Copy out again, unchanged, the listing below from the line that has "- Pool: memsets" through the line that has "3. PE opening loop, run by hand.".

(Exercise materials)

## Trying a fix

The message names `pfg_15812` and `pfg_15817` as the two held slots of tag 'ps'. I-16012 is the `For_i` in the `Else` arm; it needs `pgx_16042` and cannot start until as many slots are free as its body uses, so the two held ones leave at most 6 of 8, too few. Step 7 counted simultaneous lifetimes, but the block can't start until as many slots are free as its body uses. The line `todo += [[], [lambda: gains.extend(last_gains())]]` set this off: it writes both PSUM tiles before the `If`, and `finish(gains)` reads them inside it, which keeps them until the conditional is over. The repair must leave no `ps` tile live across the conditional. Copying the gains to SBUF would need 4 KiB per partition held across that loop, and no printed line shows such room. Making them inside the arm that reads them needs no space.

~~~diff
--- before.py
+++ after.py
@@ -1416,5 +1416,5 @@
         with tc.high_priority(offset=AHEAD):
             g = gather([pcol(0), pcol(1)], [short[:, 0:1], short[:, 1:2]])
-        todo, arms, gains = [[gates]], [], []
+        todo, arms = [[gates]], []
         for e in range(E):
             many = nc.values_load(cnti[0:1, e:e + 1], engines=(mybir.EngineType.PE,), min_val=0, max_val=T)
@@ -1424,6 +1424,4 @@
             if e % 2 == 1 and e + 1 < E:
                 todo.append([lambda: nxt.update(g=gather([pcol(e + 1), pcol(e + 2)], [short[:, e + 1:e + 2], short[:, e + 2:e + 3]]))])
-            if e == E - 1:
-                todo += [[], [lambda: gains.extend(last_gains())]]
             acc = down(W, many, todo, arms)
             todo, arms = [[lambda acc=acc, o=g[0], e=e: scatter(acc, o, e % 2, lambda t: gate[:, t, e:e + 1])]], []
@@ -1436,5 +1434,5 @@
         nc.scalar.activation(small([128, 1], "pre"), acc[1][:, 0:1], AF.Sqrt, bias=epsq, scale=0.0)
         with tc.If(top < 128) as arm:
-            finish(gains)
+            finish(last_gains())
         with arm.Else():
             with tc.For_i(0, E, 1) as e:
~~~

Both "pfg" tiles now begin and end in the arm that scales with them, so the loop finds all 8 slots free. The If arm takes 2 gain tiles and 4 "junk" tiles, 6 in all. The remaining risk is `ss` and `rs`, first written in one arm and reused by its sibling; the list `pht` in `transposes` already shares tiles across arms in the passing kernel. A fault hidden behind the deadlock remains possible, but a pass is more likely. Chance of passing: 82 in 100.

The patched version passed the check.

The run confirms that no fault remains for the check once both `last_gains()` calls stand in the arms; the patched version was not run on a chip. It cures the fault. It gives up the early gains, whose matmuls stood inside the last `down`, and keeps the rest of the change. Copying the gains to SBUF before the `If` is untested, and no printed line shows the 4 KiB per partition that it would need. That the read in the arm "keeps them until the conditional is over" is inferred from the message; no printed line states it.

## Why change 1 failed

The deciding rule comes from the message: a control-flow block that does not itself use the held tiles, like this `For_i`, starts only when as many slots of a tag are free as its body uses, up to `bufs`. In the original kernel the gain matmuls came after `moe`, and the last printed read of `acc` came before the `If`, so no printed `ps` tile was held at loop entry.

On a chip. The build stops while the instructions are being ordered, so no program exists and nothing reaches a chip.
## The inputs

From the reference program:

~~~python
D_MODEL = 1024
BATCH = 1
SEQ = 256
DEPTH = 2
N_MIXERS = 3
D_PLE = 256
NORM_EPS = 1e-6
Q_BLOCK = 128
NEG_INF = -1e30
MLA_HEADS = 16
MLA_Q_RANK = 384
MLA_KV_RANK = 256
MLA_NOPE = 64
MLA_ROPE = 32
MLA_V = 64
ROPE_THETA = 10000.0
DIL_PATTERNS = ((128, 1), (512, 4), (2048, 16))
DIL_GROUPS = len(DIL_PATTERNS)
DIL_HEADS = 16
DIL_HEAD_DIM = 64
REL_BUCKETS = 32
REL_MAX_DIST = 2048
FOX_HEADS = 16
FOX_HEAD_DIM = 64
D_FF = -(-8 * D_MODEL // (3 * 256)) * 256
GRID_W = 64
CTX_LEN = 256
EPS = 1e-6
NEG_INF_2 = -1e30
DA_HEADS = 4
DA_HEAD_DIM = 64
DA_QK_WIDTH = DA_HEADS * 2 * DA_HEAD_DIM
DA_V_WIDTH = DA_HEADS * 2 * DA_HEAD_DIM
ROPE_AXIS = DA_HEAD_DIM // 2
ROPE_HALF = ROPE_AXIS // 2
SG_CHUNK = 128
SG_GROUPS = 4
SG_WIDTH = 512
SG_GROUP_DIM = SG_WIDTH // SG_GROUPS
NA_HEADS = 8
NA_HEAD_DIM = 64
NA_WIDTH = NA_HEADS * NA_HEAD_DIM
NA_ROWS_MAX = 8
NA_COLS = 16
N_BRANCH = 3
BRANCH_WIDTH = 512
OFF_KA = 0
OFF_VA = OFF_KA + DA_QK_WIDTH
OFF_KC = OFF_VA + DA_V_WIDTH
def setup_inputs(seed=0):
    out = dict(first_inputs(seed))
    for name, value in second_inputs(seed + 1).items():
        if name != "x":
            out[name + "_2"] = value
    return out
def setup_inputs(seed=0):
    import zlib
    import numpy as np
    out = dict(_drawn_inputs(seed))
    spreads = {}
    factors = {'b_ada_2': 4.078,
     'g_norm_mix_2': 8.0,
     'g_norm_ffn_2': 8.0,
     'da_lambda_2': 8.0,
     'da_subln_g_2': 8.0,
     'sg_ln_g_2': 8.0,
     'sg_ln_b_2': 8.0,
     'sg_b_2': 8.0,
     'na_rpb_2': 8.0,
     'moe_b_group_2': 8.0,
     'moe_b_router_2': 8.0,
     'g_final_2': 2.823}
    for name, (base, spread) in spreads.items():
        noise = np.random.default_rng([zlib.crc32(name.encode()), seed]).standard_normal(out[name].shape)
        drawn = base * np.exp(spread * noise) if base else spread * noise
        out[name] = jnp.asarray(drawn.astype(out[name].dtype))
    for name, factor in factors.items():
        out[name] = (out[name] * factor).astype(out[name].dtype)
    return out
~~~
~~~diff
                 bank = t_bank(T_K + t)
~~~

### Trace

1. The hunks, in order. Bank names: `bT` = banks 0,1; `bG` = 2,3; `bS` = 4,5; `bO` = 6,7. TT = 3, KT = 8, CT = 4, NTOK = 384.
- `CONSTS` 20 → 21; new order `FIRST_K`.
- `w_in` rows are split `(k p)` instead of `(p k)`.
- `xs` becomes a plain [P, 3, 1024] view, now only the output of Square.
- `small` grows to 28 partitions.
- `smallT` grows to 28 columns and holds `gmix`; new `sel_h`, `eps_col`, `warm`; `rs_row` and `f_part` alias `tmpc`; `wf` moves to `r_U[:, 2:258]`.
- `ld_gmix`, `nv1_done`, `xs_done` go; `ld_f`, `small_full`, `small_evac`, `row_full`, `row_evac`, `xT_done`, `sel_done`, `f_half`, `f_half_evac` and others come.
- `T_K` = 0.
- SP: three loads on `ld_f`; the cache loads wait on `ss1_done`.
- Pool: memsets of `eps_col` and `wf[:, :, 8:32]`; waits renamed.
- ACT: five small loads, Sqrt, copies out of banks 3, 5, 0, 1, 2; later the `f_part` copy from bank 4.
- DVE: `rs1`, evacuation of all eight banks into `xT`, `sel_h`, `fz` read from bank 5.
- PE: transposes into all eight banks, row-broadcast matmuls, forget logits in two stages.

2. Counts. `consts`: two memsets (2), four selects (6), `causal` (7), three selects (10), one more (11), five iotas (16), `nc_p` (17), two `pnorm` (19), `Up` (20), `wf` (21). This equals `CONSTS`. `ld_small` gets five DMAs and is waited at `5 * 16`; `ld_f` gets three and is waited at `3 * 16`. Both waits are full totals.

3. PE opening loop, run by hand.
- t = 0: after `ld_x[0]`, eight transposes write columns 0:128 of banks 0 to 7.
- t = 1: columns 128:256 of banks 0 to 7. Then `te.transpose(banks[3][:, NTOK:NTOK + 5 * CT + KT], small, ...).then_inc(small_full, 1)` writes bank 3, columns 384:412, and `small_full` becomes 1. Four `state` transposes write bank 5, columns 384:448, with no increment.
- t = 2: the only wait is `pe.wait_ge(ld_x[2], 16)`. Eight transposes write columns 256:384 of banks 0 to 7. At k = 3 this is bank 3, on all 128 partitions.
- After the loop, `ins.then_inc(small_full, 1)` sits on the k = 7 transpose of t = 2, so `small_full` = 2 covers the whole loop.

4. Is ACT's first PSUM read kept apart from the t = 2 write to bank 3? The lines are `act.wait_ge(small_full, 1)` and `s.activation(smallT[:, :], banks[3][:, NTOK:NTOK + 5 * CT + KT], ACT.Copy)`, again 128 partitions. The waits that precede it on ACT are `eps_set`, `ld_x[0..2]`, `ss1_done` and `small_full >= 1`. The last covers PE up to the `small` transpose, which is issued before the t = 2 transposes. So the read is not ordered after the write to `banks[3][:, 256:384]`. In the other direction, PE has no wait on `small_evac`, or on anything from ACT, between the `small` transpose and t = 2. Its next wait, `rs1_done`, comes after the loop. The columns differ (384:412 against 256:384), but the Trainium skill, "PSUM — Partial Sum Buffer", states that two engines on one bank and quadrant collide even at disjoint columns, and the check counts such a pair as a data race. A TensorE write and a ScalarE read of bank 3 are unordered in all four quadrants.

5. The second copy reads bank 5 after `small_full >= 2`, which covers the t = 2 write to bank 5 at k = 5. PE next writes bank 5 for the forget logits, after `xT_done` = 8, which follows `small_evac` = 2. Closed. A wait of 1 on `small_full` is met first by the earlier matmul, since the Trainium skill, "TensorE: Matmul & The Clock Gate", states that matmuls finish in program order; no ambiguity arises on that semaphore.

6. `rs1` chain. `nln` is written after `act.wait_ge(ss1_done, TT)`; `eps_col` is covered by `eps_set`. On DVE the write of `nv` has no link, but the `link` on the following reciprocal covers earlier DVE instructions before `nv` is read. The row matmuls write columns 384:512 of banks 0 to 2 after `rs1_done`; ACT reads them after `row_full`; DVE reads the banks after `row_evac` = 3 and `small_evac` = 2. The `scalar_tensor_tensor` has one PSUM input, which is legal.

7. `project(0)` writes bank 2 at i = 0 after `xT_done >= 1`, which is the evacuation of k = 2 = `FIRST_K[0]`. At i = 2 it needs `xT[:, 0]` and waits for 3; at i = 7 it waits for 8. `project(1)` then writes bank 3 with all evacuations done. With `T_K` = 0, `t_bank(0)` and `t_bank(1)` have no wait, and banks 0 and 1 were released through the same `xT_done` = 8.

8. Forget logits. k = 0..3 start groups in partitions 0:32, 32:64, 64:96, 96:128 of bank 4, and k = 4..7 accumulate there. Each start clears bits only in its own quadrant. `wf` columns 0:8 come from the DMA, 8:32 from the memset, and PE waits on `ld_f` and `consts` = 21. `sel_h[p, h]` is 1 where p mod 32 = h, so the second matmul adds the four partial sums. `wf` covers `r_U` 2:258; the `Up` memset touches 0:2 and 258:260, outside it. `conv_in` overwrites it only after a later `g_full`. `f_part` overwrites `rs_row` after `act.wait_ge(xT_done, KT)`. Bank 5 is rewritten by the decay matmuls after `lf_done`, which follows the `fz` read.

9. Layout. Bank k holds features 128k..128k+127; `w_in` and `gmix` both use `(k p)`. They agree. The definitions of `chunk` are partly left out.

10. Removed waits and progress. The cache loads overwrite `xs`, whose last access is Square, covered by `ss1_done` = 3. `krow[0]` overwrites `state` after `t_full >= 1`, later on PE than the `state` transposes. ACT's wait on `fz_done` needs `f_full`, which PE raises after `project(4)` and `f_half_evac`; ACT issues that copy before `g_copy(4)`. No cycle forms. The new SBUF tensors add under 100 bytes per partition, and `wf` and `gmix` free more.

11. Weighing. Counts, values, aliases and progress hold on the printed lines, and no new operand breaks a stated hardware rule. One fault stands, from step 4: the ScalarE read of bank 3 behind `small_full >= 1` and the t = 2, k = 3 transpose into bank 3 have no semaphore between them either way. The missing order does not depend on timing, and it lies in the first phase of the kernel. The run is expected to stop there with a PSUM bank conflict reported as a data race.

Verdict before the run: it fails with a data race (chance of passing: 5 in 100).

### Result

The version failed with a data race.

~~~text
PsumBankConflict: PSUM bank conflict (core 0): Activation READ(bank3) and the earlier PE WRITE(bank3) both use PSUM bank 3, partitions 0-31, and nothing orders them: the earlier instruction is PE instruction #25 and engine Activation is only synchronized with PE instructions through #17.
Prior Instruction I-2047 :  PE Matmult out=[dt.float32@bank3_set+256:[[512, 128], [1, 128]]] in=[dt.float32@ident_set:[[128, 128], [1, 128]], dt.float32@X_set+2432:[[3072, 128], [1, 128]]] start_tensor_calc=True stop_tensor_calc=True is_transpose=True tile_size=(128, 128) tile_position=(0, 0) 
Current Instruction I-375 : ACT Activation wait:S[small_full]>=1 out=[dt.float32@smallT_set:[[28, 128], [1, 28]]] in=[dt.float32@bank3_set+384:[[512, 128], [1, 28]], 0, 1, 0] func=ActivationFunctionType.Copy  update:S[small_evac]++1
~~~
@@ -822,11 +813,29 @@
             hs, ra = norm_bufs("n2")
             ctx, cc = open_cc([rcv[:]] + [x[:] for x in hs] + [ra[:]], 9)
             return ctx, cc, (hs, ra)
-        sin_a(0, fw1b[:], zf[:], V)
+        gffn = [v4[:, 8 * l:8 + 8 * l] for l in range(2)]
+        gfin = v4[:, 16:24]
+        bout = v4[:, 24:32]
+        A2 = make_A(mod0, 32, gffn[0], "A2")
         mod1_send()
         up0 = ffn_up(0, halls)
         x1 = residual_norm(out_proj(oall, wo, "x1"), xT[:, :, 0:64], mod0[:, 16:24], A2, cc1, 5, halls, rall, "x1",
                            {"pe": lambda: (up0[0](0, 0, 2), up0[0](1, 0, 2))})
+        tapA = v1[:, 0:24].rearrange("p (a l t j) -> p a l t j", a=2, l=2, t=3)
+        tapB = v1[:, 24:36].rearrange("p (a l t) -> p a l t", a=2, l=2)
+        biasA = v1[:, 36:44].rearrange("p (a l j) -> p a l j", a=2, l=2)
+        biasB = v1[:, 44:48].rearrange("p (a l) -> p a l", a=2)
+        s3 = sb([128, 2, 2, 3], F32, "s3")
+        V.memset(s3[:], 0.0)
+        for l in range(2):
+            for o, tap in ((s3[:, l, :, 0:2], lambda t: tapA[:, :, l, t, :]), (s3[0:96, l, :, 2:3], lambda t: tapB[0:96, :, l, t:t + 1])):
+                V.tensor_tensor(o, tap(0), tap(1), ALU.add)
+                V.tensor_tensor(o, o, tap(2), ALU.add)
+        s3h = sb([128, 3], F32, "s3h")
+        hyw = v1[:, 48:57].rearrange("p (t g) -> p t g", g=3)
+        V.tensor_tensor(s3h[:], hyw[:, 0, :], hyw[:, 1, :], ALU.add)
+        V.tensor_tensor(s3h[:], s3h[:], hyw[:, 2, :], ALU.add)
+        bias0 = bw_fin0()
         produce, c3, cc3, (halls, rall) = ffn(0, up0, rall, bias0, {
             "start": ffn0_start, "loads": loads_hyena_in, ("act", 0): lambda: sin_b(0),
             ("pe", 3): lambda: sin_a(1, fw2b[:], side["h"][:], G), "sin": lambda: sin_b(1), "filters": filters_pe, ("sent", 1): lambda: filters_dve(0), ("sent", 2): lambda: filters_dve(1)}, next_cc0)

(End Exercise materials)

Reply to the task:
- Pool: memsets of `eps_col` and `wf[:, :, 8:32]`; waits renamed.
- ACT: five small loads, Sqrt, copies out of banks 3, 5, 0, 1, 2; later the `f_part` copy from bank 4.
- DVE: `rs1`, evacuation of all eight banks into `xT`, `sel_h`, `fz` read from bank 5.
- PE: transposes into all eight banks, row-broadcast matmuls, forget logits in two stages.

2. Counts. `consts`: two memsets (2), four selects (6), `causal` (7), three selects (10), one more (11), five iotas (16), `nc_p` (17), two `pnorm` (19), `Up` (20), `wf` (21). This equals `CONSTS`. `ld_small` gets five DMAs and is waited at `5 * 16`; `ld_f` gets three and is waited at `3 * 16`. Both waits are full totals.

3. PE opening loop, run by hand.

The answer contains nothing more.